Each entry needs to be reproduced exactly, with none left out.

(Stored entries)
------------------------------------------------------------------------
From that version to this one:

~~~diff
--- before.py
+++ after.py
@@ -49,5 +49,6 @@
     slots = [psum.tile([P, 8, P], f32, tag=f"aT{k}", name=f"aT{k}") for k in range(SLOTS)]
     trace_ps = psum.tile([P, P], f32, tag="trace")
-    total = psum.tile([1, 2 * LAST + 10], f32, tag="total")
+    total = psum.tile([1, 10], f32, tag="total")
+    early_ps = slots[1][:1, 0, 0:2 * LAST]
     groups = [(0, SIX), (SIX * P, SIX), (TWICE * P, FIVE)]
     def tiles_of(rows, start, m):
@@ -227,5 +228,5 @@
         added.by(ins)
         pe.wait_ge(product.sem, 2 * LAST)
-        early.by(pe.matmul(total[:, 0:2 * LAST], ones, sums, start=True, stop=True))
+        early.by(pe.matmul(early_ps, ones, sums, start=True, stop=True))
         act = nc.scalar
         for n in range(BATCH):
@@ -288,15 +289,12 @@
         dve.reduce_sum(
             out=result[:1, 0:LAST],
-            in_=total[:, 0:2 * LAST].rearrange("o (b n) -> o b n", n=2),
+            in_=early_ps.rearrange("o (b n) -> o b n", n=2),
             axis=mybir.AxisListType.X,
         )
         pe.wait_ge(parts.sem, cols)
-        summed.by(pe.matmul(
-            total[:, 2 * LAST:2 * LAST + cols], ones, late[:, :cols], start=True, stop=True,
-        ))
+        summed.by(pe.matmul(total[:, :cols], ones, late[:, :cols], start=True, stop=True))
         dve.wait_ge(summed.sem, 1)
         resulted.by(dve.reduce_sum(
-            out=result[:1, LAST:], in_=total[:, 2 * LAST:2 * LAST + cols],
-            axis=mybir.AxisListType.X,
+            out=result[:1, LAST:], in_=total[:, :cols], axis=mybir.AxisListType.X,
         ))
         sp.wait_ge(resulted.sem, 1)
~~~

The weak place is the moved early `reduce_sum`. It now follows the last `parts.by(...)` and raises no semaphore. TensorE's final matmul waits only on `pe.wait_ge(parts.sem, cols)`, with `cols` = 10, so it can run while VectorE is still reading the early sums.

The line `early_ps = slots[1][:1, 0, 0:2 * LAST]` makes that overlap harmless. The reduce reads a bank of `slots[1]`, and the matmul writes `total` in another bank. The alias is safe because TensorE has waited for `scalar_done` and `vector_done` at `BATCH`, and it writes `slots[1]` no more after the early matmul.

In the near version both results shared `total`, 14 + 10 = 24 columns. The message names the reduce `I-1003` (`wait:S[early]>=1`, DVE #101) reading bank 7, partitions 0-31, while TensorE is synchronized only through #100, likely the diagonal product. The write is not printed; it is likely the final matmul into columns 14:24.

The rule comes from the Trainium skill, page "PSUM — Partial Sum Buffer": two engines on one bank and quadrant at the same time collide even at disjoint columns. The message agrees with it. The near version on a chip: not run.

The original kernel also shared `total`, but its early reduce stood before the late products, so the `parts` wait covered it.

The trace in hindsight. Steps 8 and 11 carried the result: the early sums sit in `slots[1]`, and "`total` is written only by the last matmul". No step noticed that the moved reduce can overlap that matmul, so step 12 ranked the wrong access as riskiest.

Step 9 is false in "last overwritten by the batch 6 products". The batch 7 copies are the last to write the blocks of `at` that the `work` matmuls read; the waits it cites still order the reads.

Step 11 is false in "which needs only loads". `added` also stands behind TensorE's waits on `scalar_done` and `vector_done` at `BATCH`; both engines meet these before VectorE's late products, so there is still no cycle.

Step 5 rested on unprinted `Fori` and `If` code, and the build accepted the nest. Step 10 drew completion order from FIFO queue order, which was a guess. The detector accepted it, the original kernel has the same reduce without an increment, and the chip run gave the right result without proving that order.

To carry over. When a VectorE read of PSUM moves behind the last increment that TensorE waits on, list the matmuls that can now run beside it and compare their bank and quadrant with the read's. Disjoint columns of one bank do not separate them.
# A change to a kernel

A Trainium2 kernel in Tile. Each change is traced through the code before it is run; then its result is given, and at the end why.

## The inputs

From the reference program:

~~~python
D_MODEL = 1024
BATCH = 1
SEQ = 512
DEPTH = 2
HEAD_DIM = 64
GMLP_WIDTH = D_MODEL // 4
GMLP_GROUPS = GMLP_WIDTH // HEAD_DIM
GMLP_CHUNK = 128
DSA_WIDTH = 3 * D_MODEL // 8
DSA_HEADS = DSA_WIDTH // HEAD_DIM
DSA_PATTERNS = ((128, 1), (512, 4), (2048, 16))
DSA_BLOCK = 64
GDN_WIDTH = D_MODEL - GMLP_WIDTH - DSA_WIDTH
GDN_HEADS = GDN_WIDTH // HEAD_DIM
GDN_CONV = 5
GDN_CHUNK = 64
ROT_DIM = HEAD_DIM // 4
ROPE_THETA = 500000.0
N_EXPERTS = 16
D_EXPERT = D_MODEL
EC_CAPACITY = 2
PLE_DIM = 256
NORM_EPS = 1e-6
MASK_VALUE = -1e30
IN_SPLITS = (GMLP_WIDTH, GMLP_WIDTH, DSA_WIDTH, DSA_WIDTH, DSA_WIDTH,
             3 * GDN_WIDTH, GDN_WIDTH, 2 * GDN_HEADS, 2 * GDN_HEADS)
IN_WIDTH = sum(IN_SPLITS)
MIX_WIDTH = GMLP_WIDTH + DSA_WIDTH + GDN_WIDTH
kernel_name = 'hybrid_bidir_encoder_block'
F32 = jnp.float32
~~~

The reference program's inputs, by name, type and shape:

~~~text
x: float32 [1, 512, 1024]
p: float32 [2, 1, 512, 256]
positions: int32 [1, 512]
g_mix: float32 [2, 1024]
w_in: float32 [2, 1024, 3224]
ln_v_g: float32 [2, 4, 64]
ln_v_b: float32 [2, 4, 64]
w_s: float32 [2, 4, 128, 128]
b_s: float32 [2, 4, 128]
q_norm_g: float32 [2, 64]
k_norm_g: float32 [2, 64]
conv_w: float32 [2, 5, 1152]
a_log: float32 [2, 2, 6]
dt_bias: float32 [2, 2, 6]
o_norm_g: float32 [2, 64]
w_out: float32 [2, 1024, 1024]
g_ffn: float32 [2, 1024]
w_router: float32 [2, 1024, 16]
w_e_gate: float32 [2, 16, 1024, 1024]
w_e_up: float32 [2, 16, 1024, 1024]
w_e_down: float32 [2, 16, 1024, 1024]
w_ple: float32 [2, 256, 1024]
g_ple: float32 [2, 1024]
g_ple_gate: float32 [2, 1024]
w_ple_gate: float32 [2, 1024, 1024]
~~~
------------------------------------------------------------------------
Response for this exercise =>
From that version to this one:

~~~diff
--- before.py
+++ after.py
@@ -49,5 +49,6 @@
     slots = [psum.tile([P, 8, P], f32, tag=f"aT{k}", name=f"aT{k}") for k in range(SLOTS)]
     trace_ps = psum.tile([P, P], f32, tag="trace")
-    total = psum.tile([1, 2 * LAST + 10], f32, tag="total")
+    total = psum.tile([1, 10], f32, tag="total")
+    early_ps = slots[1][:1, 0, 0:2 * LAST]
     groups = [(0, SIX), (SIX * P, SIX), (TWICE * P, FIVE)]
     def tiles_of(rows, start, m):
@@ -227,5 +228,5 @@
         added.by(ins)
         pe.wait_ge(product.sem, 2 * LAST)
-        early.by(pe.matmul(total[:, 0:2 * LAST], ones, sums, start=True, stop=True))
+        early.by(pe.matmul(early_ps, ones, sums, start=True, stop=True))
         act = nc.scalar
         for n in range(BATCH):
@@ -288,15 +289,12 @@
         dve.reduce_sum(
             out=result[:1, 0:LAST],
-            in_=total[:, 0:2 * LAST].rearrange("o (b n) -> o b n", n=2),
+            in_=early_ps.rearrange("o (b n) -> o b n", n=2),
             axis=mybir.AxisListType.X,
         )
         pe.wait_ge(parts.sem, cols)
-        summed.by(pe.matmul(
-            total[:, 2 * LAST:2 * LAST + cols], ones, late[:, :cols], start=True, stop=True,
-        ))
+        summed.by(pe.matmul(total[:, :cols], ones, late[:, :cols], start=True, stop=True))
         dve.wait_ge(summed.sem, 1)
         resulted.by(dve.reduce_sum(
-            out=result[:1, LAST:], in_=total[:, 2 * LAST:2 * LAST + cols],
-            axis=mybir.AxisListType.X,
+            out=result[:1, LAST:], in_=total[:, :cols], axis=mybir.AxisListType.X,
         ))
         sp.wait_ge(resulted.sem, 1)
~~~

The weak place is the moved early `reduce_sum`. It now follows the last `parts.by(...)` and raises no semaphore. TensorE's final matmul waits only on `pe.wait_ge(parts.sem, cols)`, with `cols` = 10, so it can run while VectorE is still reading the early sums.

The line `early_ps = slots[1][:1, 0, 0:2 * LAST]` makes that overlap harmless. The reduce reads a bank of `slots[1]`, and the matmul writes `total` in another bank. The alias is safe because TensorE has waited for `scalar_done` and `vector_done` at `BATCH`, and it writes `slots[1]` no more after the early matmul.

In the near version both results shared `total`, 14 + 10 = 24 columns. The message names the reduce `I-1003` (`wait:S[early]>=1`, DVE #101) reading bank 7, partitions 0-31, while TensorE is synchronized only through #100, likely the diagonal product. The write is not printed; it is likely the final matmul into columns 14:24.

The rule comes from the Trainium skill, page "PSUM — Partial Sum Buffer": two engines on one bank and quadrant at the same time collide even at disjoint columns. The message agrees with it. The near version on a chip: not run.

The original kernel also shared `total`, but its early reduce stood before the late products, so the `parts` wait covered it.

The trace in hindsight. Steps 8 and 11 carried the result: the early sums sit in `slots[1]`, and "`total` is written only by the last matmul". No step noticed that the moved reduce can overlap that matmul, so step 12 ranked the wrong access as riskiest.

Step 9 is false in "last overwritten by the batch 6 products". The batch 7 copies are the last to write the blocks of `at` that the `work` matmuls read; the waits it cites still order the reads.

Step 11 is false in "which needs only loads". `added` also stands behind TensorE's waits on `scalar_done` and `vector_done` at `BATCH`; both engines meet these before VectorE's late products, so there is still no cycle.

Step 5 rested on unprinted `Fori` and `If` code, and the build accepted the nest. Step 10 drew completion order from FIFO queue order, which was a guess. The detector accepted it, the original kernel has the same reduce without an increment, and the chip run gave the right result without proving that order.

To carry over. When a VectorE read of PSUM moves behind the last increment that TensorE waits on, list the matmuls that can now run beside it and compare their bank and quadrant with the read's. Disjoint columns of one bank do not separate them.
# A change to a kernel

A Trainium2 kernel in Tile. Each change is traced through the code before it is run; then its result is given, and at the end why.

## The inputs

From the reference program:

~~~python
D_MODEL = 1024
BATCH = 1
SEQ = 512
DEPTH = 2
HEAD_DIM = 64
GMLP_WIDTH = D_MODEL // 4
GMLP_GROUPS = GMLP_WIDTH // HEAD_DIM
GMLP_CHUNK = 128
DSA_WIDTH = 3 * D_MODEL // 8
DSA_HEADS = DSA_WIDTH // HEAD_DIM
DSA_PATTERNS = ((128, 1), (512, 4), (2048, 16))
DSA_BLOCK = 64
GDN_WIDTH = D_MODEL - GMLP_WIDTH - DSA_WIDTH
GDN_HEADS = GDN_WIDTH // HEAD_DIM
GDN_CONV = 5
GDN_CHUNK = 64
ROT_DIM = HEAD_DIM // 4
ROPE_THETA = 500000.0
N_EXPERTS = 16
D_EXPERT = D_MODEL
EC_CAPACITY = 2
PLE_DIM = 256
NORM_EPS = 1e-6
MASK_VALUE = -1e30
IN_SPLITS = (GMLP_WIDTH, GMLP_WIDTH, DSA_WIDTH, DSA_WIDTH, DSA_WIDTH,
             3 * GDN_WIDTH, GDN_WIDTH, 2 * GDN_HEADS, 2 * GDN_HEADS)
IN_WIDTH = sum(IN_SPLITS)
MIX_WIDTH = GMLP_WIDTH + DSA_WIDTH + GDN_WIDTH
kernel_name = 'hybrid_bidir_encoder_block'
F32 = jnp.float32
~~~

The reference program's inputs, by name, type and shape:

~~~text
x: float32 [1, 512, 1024]
p: float32 [2, 1, 512, 256]
positions: int32 [1, 512]
g_mix: float32 [2, 1024]
w_in: float32 [2, 1024, 3224]
ln_v_g: float32 [2, 4, 64]
ln_v_b: float32 [2, 4, 64]
w_s: float32 [2, 4, 128, 128]
b_s: float32 [2, 4, 128]
q_norm_g: float32 [2, 64]
k_norm_g: float32 [2, 64]
conv_w: float32 [2, 5, 1152]
a_log: float32 [2, 2, 6]
dt_bias: float32 [2, 2, 6]
o_norm_g: float32 [2, 64]
w_out: float32 [2, 1024, 1024]
g_ffn: float32 [2, 1024]
w_router: float32 [2, 1024, 16]
w_e_gate: float32 [2, 16, 1024, 1024]
w_e_up: float32 [2, 16, 1024, 1024]
w_e_down: float32 [2, 16, 1024, 1024]
w_ple: float32 [2, 256, 1024]
g_ple: float32 [2, 1024]
g_ple_gate: float32 [2, 1024]
w_ple_gate: float32 [2, 1024, 1024]
~~~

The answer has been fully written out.